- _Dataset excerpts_
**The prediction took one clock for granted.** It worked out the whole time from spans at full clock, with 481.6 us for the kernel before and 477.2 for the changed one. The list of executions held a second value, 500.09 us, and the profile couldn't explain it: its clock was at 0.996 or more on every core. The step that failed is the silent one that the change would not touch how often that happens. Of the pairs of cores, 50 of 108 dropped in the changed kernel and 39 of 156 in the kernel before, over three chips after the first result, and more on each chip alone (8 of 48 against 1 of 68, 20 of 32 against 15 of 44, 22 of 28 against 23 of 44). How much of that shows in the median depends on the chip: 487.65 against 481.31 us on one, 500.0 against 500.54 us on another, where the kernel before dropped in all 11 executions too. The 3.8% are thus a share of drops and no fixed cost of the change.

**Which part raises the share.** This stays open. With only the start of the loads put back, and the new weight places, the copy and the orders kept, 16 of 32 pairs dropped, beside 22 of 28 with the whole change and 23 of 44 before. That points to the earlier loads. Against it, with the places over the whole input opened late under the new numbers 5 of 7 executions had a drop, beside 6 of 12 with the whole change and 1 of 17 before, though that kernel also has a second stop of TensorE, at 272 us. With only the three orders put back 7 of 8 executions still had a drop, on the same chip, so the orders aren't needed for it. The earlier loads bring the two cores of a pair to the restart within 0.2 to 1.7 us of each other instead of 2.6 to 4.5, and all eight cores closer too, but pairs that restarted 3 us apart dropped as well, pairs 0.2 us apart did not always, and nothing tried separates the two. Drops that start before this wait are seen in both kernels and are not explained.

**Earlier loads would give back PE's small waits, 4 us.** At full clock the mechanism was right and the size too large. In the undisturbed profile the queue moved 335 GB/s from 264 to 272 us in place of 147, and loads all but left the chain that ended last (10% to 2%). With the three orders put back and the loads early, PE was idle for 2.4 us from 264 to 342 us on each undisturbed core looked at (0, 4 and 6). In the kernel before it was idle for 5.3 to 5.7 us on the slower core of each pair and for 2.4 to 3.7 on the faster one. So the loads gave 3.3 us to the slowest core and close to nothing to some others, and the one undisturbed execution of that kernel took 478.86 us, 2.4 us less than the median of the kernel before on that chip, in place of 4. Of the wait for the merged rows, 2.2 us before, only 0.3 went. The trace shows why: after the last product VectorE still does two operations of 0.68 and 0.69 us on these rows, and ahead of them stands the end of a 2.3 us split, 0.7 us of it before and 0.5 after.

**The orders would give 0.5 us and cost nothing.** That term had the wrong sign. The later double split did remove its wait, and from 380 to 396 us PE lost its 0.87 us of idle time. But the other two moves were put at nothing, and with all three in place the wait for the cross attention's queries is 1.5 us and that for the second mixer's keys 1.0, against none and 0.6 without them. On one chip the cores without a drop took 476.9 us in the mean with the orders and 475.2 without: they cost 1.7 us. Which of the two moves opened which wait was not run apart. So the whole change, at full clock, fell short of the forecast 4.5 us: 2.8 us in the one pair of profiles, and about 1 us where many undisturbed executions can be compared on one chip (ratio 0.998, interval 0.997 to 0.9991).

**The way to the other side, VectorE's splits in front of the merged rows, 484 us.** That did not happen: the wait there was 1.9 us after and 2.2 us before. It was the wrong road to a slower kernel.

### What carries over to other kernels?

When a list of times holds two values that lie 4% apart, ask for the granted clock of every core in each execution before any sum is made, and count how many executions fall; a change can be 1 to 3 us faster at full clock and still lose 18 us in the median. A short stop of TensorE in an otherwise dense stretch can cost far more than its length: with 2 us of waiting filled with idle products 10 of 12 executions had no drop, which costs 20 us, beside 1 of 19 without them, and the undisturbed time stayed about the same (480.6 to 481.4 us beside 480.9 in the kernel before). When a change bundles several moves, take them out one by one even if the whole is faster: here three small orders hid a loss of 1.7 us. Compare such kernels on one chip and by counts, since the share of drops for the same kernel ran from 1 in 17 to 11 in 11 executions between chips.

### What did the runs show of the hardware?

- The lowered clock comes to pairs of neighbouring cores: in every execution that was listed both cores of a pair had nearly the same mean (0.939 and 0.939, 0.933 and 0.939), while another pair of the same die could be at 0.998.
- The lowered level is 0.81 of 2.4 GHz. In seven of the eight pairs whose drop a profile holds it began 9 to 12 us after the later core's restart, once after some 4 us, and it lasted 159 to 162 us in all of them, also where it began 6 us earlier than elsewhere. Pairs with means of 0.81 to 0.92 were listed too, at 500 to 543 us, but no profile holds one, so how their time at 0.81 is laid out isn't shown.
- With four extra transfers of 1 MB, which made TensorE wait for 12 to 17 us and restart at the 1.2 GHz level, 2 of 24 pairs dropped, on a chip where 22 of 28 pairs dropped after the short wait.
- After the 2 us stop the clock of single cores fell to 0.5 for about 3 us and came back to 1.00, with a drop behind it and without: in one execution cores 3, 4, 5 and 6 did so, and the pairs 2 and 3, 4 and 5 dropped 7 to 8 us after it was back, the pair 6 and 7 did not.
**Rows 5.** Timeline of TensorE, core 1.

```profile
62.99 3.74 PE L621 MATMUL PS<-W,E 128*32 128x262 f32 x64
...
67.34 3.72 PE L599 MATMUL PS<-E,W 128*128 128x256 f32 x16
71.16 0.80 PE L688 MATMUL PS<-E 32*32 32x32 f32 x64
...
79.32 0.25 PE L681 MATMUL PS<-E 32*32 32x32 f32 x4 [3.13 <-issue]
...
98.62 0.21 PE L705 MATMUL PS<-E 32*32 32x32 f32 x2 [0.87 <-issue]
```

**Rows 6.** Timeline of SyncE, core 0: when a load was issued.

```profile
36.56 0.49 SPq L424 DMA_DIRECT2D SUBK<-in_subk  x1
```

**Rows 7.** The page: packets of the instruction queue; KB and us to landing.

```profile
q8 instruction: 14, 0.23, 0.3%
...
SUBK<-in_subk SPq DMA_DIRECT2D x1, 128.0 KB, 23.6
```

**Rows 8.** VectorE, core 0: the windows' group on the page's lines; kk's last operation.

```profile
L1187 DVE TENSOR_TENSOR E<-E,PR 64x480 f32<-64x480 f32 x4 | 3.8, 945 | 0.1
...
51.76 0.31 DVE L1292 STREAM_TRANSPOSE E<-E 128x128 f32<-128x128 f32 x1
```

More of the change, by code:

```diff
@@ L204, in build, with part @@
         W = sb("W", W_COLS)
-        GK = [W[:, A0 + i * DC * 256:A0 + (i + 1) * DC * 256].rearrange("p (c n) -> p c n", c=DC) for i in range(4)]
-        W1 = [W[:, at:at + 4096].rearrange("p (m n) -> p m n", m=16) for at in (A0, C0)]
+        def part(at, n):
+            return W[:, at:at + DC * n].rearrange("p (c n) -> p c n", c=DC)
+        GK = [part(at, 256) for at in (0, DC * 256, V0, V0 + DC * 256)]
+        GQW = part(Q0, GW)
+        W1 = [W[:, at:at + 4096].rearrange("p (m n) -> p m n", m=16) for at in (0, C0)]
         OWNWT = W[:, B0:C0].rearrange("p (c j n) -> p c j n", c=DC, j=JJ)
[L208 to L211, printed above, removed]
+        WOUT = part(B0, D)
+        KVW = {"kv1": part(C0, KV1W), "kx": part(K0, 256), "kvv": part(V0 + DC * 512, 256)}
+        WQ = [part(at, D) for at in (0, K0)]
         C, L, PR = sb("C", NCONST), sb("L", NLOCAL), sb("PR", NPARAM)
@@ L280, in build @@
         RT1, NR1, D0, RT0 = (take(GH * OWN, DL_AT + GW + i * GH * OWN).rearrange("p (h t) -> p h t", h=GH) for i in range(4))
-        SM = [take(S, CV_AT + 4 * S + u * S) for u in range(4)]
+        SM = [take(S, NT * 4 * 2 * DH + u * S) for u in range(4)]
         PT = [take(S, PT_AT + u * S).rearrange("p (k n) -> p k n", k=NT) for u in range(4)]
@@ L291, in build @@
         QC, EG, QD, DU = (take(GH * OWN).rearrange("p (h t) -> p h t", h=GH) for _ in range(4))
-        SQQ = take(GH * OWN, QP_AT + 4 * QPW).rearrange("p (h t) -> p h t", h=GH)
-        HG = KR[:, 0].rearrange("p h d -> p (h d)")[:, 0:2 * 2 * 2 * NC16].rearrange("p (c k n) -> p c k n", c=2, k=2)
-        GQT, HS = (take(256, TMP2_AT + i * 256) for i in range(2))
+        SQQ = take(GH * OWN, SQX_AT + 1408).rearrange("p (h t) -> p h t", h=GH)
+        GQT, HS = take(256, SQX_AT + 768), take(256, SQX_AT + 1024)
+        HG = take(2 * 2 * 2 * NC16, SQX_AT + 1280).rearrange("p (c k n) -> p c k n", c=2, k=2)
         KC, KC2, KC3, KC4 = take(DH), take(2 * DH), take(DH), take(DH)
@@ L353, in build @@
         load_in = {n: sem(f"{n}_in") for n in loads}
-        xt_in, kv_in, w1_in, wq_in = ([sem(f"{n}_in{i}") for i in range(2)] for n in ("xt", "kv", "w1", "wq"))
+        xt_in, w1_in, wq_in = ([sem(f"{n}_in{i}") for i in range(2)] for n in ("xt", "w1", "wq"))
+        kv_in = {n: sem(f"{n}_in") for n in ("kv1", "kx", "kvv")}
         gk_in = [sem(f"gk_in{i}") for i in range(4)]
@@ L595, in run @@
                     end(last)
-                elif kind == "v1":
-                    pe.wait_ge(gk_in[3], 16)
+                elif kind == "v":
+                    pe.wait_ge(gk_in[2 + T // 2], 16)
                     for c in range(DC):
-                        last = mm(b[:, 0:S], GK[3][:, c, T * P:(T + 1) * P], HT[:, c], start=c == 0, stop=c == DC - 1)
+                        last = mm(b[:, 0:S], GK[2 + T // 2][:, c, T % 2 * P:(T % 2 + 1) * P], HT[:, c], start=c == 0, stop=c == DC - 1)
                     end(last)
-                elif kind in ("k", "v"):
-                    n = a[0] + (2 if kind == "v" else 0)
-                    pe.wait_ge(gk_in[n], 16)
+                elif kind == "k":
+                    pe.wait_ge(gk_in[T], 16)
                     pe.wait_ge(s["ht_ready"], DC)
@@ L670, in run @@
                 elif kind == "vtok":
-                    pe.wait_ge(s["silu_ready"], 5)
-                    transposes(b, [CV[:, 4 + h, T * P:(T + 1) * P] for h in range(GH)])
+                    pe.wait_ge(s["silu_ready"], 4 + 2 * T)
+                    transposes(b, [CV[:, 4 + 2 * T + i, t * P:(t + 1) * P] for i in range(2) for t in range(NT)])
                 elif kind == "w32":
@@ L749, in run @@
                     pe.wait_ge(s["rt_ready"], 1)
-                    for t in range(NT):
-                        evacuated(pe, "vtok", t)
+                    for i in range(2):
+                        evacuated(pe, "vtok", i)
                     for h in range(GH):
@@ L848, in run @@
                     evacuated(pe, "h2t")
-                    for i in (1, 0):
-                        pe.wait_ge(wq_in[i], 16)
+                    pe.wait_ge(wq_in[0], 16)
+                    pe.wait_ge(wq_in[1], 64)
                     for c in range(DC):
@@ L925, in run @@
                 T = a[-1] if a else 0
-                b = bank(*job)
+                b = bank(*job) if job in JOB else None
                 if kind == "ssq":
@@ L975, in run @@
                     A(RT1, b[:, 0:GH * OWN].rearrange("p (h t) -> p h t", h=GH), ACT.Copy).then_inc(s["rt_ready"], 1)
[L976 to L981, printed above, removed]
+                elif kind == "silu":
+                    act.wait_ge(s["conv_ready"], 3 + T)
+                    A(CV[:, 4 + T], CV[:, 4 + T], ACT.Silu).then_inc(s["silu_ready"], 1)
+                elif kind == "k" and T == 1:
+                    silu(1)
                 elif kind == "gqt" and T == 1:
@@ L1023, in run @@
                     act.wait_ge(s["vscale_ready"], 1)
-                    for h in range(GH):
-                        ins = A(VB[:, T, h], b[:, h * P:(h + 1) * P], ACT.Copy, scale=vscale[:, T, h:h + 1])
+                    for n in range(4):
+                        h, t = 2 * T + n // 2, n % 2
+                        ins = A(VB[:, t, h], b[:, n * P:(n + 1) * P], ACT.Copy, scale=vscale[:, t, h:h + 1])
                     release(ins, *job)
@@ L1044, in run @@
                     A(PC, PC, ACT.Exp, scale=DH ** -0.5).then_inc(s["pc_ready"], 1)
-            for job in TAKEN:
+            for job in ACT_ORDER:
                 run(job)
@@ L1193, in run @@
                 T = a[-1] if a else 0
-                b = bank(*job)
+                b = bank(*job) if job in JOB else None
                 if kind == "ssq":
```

--

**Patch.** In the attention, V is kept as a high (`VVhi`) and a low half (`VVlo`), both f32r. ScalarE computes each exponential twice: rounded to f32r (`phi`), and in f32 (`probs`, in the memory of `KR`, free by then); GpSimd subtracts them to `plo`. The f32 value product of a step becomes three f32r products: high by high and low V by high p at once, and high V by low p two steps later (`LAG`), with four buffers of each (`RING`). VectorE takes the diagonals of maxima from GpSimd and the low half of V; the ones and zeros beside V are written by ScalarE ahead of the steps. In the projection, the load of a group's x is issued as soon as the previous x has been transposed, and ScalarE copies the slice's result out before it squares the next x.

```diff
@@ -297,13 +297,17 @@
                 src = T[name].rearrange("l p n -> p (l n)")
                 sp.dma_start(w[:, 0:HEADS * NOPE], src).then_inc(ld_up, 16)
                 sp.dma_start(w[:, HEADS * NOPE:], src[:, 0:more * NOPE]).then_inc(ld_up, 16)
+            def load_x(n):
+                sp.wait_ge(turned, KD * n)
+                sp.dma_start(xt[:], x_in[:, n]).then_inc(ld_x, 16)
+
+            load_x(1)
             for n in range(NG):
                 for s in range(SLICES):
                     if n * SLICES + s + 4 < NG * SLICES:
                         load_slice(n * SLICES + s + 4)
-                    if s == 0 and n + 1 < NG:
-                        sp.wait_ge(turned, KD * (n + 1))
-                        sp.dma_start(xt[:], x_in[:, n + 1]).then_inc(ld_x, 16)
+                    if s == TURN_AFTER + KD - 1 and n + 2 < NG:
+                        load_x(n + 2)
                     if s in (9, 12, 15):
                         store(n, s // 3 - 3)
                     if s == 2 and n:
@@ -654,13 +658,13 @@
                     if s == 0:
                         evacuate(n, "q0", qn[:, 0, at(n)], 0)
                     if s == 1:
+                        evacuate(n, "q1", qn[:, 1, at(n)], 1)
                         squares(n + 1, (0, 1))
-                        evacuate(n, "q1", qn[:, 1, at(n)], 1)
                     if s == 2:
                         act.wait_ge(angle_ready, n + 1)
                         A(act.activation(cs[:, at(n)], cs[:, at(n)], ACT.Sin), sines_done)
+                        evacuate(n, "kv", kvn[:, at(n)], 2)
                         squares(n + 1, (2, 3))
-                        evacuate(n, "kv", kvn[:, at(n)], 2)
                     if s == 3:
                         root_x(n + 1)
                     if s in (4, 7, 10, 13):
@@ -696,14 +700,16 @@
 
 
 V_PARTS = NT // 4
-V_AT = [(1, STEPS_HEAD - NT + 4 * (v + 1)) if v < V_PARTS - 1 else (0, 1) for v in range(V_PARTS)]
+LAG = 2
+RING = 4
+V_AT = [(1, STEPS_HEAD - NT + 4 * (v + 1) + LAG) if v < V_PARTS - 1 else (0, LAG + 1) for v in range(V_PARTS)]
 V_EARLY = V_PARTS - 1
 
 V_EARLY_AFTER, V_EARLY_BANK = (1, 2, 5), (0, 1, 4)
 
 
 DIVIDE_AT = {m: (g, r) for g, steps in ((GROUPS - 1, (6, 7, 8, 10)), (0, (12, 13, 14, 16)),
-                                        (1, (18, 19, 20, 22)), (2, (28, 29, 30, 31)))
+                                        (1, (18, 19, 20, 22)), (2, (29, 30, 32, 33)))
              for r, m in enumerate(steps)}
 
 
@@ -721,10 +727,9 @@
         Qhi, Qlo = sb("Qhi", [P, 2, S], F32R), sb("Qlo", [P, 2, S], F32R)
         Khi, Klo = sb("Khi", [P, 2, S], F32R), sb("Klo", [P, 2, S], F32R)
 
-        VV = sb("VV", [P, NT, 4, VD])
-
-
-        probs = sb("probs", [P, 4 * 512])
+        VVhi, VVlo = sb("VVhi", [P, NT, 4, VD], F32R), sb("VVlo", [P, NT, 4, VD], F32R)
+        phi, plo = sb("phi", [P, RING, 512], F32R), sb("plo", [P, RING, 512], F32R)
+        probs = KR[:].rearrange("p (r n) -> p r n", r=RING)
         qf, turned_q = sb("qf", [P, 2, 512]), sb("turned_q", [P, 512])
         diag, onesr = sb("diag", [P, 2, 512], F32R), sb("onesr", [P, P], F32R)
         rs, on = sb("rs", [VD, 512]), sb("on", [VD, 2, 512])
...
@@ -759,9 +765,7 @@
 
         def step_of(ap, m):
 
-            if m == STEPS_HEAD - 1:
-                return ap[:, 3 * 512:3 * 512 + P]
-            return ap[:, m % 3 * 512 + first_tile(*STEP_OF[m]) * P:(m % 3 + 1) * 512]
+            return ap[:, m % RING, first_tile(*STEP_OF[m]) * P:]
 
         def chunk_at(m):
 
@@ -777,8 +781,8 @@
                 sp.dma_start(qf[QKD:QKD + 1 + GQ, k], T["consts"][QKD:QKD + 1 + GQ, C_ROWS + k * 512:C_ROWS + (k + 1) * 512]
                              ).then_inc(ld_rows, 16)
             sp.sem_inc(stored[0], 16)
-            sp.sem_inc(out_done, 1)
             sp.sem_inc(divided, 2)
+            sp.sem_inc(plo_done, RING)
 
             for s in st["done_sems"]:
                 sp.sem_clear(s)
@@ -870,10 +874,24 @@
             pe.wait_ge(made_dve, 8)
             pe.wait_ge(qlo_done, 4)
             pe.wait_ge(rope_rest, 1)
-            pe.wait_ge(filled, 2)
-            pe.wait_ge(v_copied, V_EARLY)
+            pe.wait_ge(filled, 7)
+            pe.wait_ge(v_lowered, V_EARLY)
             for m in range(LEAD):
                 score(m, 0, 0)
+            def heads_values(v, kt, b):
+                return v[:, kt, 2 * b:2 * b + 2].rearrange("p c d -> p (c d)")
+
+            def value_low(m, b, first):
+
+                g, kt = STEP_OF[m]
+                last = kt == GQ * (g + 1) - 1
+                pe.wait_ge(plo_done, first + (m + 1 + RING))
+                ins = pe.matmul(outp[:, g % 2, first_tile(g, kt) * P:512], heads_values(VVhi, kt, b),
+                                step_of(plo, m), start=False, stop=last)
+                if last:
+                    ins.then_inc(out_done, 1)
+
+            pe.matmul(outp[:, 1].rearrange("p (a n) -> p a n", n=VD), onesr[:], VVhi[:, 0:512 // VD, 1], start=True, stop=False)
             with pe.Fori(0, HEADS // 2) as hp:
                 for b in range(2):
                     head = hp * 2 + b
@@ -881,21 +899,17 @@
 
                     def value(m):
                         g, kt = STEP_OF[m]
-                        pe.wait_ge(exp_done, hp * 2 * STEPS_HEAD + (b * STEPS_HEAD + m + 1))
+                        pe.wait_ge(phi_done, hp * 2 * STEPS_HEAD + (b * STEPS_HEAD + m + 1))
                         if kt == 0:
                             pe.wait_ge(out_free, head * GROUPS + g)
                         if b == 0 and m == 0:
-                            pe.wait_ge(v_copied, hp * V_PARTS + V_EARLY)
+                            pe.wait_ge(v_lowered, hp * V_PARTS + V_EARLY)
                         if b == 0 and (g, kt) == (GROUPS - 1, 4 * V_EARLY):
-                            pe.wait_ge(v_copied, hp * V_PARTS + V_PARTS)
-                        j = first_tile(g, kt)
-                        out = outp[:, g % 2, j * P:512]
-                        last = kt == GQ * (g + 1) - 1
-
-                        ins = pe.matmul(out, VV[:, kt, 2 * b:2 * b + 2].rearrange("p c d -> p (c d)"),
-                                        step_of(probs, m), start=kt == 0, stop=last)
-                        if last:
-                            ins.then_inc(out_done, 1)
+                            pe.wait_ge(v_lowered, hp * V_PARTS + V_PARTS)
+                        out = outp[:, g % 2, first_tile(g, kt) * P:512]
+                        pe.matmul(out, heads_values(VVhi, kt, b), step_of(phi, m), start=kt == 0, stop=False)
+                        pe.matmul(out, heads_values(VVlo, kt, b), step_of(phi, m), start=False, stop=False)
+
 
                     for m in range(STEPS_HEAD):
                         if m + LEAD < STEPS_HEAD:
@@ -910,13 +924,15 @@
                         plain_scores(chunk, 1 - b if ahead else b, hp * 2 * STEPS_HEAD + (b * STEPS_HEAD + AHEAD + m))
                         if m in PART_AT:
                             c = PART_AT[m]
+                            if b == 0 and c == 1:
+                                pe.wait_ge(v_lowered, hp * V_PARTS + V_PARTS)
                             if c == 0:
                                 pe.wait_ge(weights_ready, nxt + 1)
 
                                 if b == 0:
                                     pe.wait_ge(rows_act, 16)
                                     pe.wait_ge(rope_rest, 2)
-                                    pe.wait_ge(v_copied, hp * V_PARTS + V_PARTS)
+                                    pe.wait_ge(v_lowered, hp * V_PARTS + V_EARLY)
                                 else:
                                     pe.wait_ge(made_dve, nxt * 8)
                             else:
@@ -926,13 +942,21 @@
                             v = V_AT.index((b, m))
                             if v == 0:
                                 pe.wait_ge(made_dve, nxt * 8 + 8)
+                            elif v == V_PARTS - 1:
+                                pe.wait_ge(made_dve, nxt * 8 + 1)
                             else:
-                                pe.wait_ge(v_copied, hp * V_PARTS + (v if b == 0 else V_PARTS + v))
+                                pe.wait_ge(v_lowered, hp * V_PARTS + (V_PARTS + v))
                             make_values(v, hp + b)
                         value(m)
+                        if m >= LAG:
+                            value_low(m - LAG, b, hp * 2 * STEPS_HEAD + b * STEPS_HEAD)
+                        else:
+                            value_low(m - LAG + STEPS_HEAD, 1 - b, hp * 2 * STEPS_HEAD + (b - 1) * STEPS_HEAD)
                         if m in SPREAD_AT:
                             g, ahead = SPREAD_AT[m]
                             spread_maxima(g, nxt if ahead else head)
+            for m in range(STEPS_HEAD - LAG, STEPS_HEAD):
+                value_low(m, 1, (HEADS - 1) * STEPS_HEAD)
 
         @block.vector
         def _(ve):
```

* * *

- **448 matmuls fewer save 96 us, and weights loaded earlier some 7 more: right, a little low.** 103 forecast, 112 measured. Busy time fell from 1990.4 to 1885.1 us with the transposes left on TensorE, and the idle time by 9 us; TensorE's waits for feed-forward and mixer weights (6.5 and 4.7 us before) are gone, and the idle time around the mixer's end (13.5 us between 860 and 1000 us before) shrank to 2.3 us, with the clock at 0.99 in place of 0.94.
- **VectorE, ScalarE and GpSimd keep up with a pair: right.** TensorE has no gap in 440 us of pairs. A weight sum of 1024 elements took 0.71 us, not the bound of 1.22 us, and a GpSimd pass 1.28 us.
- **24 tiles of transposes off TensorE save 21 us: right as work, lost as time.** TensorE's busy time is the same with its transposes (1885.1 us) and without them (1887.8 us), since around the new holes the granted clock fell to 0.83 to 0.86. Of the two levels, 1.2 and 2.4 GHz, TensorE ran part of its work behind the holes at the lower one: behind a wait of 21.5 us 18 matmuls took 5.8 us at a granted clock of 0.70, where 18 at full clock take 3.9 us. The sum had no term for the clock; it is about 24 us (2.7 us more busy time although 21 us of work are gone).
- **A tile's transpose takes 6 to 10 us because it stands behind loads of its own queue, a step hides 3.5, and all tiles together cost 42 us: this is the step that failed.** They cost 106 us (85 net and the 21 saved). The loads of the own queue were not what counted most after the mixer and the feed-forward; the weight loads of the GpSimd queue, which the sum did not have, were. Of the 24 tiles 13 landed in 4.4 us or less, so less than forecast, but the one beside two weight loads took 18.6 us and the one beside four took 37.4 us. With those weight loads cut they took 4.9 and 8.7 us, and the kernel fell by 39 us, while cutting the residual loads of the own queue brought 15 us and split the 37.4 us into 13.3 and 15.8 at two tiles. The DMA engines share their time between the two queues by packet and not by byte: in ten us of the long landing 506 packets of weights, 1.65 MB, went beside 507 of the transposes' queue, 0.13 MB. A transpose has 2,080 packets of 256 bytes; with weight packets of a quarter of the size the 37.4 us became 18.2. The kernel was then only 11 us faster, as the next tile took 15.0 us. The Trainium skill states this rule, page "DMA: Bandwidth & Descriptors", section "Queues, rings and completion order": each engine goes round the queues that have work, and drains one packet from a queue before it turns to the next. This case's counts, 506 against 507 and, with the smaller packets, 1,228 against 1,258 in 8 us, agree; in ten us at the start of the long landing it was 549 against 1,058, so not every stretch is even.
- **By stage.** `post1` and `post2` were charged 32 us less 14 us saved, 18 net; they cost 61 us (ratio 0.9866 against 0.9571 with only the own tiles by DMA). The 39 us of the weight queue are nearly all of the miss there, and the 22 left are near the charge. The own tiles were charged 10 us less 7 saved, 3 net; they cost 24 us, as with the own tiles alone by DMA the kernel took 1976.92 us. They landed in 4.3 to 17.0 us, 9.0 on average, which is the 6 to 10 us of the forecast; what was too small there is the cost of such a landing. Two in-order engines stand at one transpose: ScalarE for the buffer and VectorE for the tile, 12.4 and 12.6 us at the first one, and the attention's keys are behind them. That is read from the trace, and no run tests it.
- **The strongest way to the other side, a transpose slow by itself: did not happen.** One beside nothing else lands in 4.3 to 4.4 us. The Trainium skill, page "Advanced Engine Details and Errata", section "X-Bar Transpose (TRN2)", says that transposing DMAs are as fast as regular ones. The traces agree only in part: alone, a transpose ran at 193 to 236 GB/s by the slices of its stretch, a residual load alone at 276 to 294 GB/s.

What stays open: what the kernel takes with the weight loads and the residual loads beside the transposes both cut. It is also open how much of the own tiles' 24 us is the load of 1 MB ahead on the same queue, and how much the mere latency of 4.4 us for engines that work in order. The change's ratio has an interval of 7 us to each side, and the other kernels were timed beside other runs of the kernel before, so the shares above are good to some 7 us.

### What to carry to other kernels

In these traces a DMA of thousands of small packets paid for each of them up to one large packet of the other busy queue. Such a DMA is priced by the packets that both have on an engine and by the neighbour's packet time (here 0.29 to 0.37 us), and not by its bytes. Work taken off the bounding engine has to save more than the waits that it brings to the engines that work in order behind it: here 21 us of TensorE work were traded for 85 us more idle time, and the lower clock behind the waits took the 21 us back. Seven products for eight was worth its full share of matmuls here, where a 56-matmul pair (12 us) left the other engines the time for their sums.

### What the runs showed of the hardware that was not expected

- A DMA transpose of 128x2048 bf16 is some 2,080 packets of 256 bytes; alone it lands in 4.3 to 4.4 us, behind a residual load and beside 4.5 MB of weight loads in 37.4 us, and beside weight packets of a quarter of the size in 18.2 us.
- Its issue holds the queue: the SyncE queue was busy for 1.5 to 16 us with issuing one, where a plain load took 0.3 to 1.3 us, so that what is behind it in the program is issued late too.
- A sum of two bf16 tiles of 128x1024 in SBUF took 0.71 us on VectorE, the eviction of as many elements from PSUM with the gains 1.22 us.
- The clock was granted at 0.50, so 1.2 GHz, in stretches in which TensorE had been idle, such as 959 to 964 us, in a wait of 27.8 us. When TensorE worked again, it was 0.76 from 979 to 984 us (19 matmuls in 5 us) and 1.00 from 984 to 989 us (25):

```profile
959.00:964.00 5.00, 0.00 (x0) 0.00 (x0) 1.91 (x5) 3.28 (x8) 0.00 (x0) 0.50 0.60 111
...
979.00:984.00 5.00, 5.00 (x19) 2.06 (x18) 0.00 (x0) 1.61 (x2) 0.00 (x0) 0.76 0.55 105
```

- _Exercise requirements_
Take every line from the records that holds "SyncE" and copy it down.

- _Answer to this exercise_
**Rows 6.** Timeline of SyncE, core 0: when a load was issued.
- Its issue holds the queue: the SyncE queue was busy for 1.5 to 16 us with issuing one, where a plain load took 0.3 to 1.3 us, so that what is behind it in the program is issued late too.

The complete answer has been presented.